■ **About this exercise**
Produce the records again in full, exactly as shown below.

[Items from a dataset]

---*---

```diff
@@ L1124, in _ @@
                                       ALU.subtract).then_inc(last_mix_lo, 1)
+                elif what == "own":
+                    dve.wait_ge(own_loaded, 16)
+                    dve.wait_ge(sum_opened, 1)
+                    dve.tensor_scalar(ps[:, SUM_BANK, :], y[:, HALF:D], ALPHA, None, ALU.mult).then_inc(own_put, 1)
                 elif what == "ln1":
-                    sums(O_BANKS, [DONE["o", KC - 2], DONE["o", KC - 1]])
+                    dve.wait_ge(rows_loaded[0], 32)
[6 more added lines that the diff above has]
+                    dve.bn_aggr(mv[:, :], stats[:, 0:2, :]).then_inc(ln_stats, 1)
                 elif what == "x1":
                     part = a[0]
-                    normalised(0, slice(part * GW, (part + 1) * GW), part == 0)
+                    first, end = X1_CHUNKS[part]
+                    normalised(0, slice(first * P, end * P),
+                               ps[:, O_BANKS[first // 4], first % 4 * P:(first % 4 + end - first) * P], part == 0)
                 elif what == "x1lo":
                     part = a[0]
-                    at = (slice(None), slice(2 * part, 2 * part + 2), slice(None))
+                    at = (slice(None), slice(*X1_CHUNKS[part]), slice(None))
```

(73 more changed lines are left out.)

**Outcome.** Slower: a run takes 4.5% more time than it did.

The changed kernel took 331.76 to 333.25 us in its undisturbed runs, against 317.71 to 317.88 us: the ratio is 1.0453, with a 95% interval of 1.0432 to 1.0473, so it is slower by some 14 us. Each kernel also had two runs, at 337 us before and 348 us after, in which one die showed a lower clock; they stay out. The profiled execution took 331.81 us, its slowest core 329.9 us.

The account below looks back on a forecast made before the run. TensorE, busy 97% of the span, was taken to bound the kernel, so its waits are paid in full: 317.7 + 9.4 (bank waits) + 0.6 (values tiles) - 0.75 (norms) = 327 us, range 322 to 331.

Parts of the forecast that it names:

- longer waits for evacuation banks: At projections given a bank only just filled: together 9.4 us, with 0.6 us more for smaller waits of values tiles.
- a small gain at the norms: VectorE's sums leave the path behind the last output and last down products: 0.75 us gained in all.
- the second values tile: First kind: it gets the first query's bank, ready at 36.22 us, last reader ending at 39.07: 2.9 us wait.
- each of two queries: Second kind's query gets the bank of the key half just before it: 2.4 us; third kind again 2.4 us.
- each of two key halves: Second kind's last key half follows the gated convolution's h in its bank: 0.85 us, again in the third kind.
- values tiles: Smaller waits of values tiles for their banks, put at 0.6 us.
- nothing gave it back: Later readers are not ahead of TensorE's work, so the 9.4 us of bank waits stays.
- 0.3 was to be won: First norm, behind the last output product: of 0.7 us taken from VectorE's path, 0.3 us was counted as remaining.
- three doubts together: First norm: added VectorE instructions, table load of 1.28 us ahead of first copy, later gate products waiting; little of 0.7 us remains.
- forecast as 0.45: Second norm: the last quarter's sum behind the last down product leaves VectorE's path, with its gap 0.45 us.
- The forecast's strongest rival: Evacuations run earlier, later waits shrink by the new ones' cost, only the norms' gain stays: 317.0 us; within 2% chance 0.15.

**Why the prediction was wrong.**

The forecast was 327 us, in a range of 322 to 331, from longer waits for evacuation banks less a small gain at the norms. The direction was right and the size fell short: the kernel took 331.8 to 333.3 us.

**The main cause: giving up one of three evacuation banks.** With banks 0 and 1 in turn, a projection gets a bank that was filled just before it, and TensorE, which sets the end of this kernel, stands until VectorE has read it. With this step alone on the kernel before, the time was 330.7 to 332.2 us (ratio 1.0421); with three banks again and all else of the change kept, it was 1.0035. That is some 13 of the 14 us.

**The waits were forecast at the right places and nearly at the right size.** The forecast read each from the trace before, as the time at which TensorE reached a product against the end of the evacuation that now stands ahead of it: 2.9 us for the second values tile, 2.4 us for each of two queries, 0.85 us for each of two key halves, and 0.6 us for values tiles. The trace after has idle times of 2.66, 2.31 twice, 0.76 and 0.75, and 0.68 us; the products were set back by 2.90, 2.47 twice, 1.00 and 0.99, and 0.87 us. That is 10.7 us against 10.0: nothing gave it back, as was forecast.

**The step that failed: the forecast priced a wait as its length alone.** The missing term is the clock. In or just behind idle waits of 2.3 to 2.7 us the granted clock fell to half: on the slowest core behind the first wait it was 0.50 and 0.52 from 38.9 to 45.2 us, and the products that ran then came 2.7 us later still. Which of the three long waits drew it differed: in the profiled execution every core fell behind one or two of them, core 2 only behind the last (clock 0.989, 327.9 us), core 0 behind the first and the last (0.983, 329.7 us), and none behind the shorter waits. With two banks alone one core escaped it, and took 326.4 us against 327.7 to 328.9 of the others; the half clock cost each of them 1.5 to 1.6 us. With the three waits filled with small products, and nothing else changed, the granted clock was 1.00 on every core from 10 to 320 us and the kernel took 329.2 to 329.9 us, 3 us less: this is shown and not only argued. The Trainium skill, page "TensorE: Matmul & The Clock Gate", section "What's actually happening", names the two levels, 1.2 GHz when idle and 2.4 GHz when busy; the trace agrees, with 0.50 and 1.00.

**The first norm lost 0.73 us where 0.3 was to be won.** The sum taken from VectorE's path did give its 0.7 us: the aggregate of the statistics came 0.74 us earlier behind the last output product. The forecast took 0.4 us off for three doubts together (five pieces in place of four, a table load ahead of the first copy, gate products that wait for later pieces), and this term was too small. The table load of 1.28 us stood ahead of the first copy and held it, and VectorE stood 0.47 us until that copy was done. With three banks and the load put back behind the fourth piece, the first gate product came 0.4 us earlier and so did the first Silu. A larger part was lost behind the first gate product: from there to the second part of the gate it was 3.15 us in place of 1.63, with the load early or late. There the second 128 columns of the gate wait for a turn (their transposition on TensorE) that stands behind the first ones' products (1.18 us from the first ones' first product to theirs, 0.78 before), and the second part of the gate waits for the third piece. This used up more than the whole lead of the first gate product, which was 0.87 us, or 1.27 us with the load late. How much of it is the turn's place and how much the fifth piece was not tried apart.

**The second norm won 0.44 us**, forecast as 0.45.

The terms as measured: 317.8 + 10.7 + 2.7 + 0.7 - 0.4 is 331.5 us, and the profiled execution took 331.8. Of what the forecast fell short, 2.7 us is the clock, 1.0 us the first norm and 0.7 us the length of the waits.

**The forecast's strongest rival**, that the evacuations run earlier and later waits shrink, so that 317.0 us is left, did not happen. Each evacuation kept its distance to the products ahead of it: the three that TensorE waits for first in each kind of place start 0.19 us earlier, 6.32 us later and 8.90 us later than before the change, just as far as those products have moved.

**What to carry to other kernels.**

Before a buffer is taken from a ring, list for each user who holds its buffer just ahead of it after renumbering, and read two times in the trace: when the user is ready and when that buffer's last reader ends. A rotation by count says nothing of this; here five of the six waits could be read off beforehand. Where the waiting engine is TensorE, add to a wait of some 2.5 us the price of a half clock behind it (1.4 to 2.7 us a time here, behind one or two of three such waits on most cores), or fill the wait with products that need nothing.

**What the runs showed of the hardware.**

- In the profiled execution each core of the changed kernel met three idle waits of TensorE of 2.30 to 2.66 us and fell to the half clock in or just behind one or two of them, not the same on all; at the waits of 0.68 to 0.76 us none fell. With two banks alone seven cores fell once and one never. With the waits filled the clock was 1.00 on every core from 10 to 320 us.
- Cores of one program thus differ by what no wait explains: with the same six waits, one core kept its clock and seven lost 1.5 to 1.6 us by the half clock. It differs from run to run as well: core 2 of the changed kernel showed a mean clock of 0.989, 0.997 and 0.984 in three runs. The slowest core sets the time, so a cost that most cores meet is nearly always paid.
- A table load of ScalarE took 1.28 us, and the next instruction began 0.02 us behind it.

---*---

■ **Solution below**
```diff
@@ L1124, in _ @@
                                       ALU.subtract).then_inc(last_mix_lo, 1)
+                elif what == "own":
+                    dve.wait_ge(own_loaded, 16)
+                    dve.wait_ge(sum_opened, 1)
+                    dve.tensor_scalar(ps[:, SUM_BANK, :], y[:, HALF:D], ALPHA, None, ALU.mult).then_inc(own_put, 1)
                 elif what == "ln1":
-                    sums(O_BANKS, [DONE["o", KC - 2], DONE["o", KC - 1]])
+                    dve.wait_ge(rows_loaded[0], 32)
[6 more added lines that the diff above has]
+                    dve.bn_aggr(mv[:, :], stats[:, 0:2, :]).then_inc(ln_stats, 1)
                 elif what == "x1":
                     part = a[0]
-                    normalised(0, slice(part * GW, (part + 1) * GW), part == 0)
+                    first, end = X1_CHUNKS[part]
+                    normalised(0, slice(first * P, end * P),
+                               ps[:, O_BANKS[first // 4], first % 4 * P:(first % 4 + end - first) * P], part == 0)
                 elif what == "x1lo":
                     part = a[0]
-                    at = (slice(None), slice(2 * part, 2 * part + 2), slice(None))
+                    at = (slice(None), slice(*X1_CHUNKS[part]), slice(None))
```

(73 more changed lines are left out.)

**Outcome.** Slower: a run takes 4.5% more time than it did.

The changed kernel took 331.76 to 333.25 us in its undisturbed runs, against 317.71 to 317.88 us: the ratio is 1.0453, with a 95% interval of 1.0432 to 1.0473, so it is slower by some 14 us. Each kernel also had two runs, at 337 us before and 348 us after, in which one die showed a lower clock; they stay out. The profiled execution took 331.81 us, its slowest core 329.9 us.

The account below looks back on a forecast made before the run. TensorE, busy 97% of the span, was taken to bound the kernel, so its waits are paid in full: 317.7 + 9.4 (bank waits) + 0.6 (values tiles) - 0.75 (norms) = 327 us, range 322 to 331.

Parts of the forecast that it names:

- longer waits for evacuation banks: At projections given a bank only just filled: together 9.4 us, with 0.6 us more for smaller waits of values tiles.
- a small gain at the norms: VectorE's sums leave the path behind the last output and last down products: 0.75 us gained in all.
- the second values tile: First kind: it gets the first query's bank, ready at 36.22 us, last reader ending at 39.07: 2.9 us wait.
- each of two queries: Second kind's query gets the bank of the key half just before it: 2.4 us; third kind again 2.4 us.
- each of two key halves: Second kind's last key half follows the gated convolution's h in its bank: 0.85 us, again in the third kind.
- values tiles: Smaller waits of values tiles for their banks, put at 0.6 us.
- nothing gave it back: Later readers are not ahead of TensorE's work, so the 9.4 us of bank waits stays.
- 0.3 was to be won: First norm, behind the last output product: of 0.7 us taken from VectorE's path, 0.3 us was counted as remaining.
- three doubts together: First norm: added VectorE instructions, table load of 1.28 us ahead of first copy, later gate products waiting; little of 0.7 us remains.
- forecast as 0.45: Second norm: the last quarter's sum behind the last down product leaves VectorE's path, with its gap 0.45 us.
- The forecast's strongest rival: Evacuations run earlier, later waits shrink by the new ones' cost, only the norms' gain stays: 317.0 us; within 2% chance 0.15.

**Why the prediction was wrong.**

The forecast was 327 us, in a range of 322 to 331, from longer waits for evacuation banks less a small gain at the norms. The direction was right and the size fell short: the kernel took 331.8 to 333.3 us.

**The main cause: giving up one of three evacuation banks.** With banks 0 and 1 in turn, a projection gets a bank that was filled just before it, and TensorE, which sets the end of this kernel, stands until VectorE has read it. With this step alone on the kernel before, the time was 330.7 to 332.2 us (ratio 1.0421); with three banks again and all else of the change kept, it was 1.0035. That is some 13 of the 14 us.

**The waits were forecast at the right places and nearly at the right size.** The forecast read each from the trace before, as the time at which TensorE reached a product against the end of the evacuation that now stands ahead of it: 2.9 us for the second values tile, 2.4 us for each of two queries, 0.85 us for each of two key halves, and 0.6 us for values tiles. The trace after has idle times of 2.66, 2.31 twice, 0.76 and 0.75, and 0.68 us; the products were set back by 2.90, 2.47 twice, 1.00 and 0.99, and 0.87 us. That is 10.7 us against 10.0: nothing gave it back, as was forecast.

**The step that failed: the forecast priced a wait as its length alone.** The missing term is the clock. In or just behind idle waits of 2.3 to 2.7 us the granted clock fell to half: on the slowest core behind the first wait it was 0.50 and 0.52 from 38.9 to 45.2 us, and the products that ran then came 2.7 us later still. Which of the three long waits drew it differed: in the profiled execution every core fell behind one or two of them, core 2 only behind the last (clock 0.989, 327.9 us), core 0 behind the first and the last (0.983, 329.7 us), and none behind the shorter waits. With two banks alone one core escaped it, and took 326.4 us against 327.7 to 328.9 of the others; the half clock cost each of them 1.5 to 1.6 us. With the three waits filled with small products, and nothing else changed, the granted clock was 1.00 on every core from 10 to 320 us and the kernel took 329.2 to 329.9 us, 3 us less: this is shown and not only argued. The Trainium skill, page "TensorE: Matmul & The Clock Gate", section "What's actually happening", names the two levels, 1.2 GHz when idle and 2.4 GHz when busy; the trace agrees, with 0.50 and 1.00.

**The first norm lost 0.73 us where 0.3 was to be won.** The sum taken from VectorE's path did give its 0.7 us: the aggregate of the statistics came 0.74 us earlier behind the last output product. The forecast took 0.4 us off for three doubts together (five pieces in place of four, a table load ahead of the first copy, gate products that wait for later pieces), and this term was too small. The table load of 1.28 us stood ahead of the first copy and held it, and VectorE stood 0.47 us until that copy was done. With three banks and the load put back behind the fourth piece, the first gate product came 0.4 us earlier and so did the first Silu. A larger part was lost behind the first gate product: from there to the second part of the gate it was 3.15 us in place of 1.63, with the load early or late. There the second 128 columns of the gate wait for a turn (their transposition on TensorE) that stands behind the first ones' products (1.18 us from the first ones' first product to theirs, 0.78 before), and the second part of the gate waits for the third piece. This used up more than the whole lead of the first gate product, which was 0.87 us, or 1.27 us with the load late. How much of it is the turn's place and how much the fifth piece was not tried apart.

**The second norm won 0.44 us**, forecast as 0.45.

The terms as measured: 317.8 + 10.7 + 2.7 + 0.7 - 0.4 is 331.5 us, and the profiled execution took 331.8. Of what the forecast fell short, 2.7 us is the clock, 1.0 us the first norm and 0.7 us the length of the waits.

**The forecast's strongest rival**, that the evacuations run earlier and later waits shrink, so that 317.0 us is left, did not happen. Each evacuation kept its distance to the products ahead of it: the three that TensorE waits for first in each kind of place start 0.19 us earlier, 6.32 us later and 8.90 us later than before the change, just as far as those products have moved.

**What to carry to other kernels.**

Before a buffer is taken from a ring, list for each user who holds its buffer just ahead of it after renumbering, and read two times in the trace: when the user is ready and when that buffer's last reader ends. A rotation by count says nothing of this; here five of the six waits could be read off beforehand. Where the waiting engine is TensorE, add to a wait of some 2.5 us the price of a half clock behind it (1.4 to 2.7 us a time here, behind one or two of three such waits on most cores), or fill the wait with products that need nothing.

**What the runs showed of the hardware.**

- In the profiled execution each core of the changed kernel met three idle waits of TensorE of 2.30 to 2.66 us and fell to the half clock in or just behind one or two of them, not the same on all; at the waits of 0.68 to 0.76 us none fell. With two banks alone seven cores fell once and one never. With the waits filled the clock was 1.00 on every core from 10 to 320 us.
- Cores of one program thus differ by what no wait explains: with the same six waits, one core kept its clock and seven lost 1.5 to 1.6 us by the half clock. It differs from run to run as well: core 2 of the changed kernel showed a mean clock of 0.989, 0.997 and 0.984 in three runs. The slowest core sets the time, so a cost that most cores meet is nearly always paid.
- A table load of ScalarE took 1.28 us, and the next instruction began 0.02 us behind it.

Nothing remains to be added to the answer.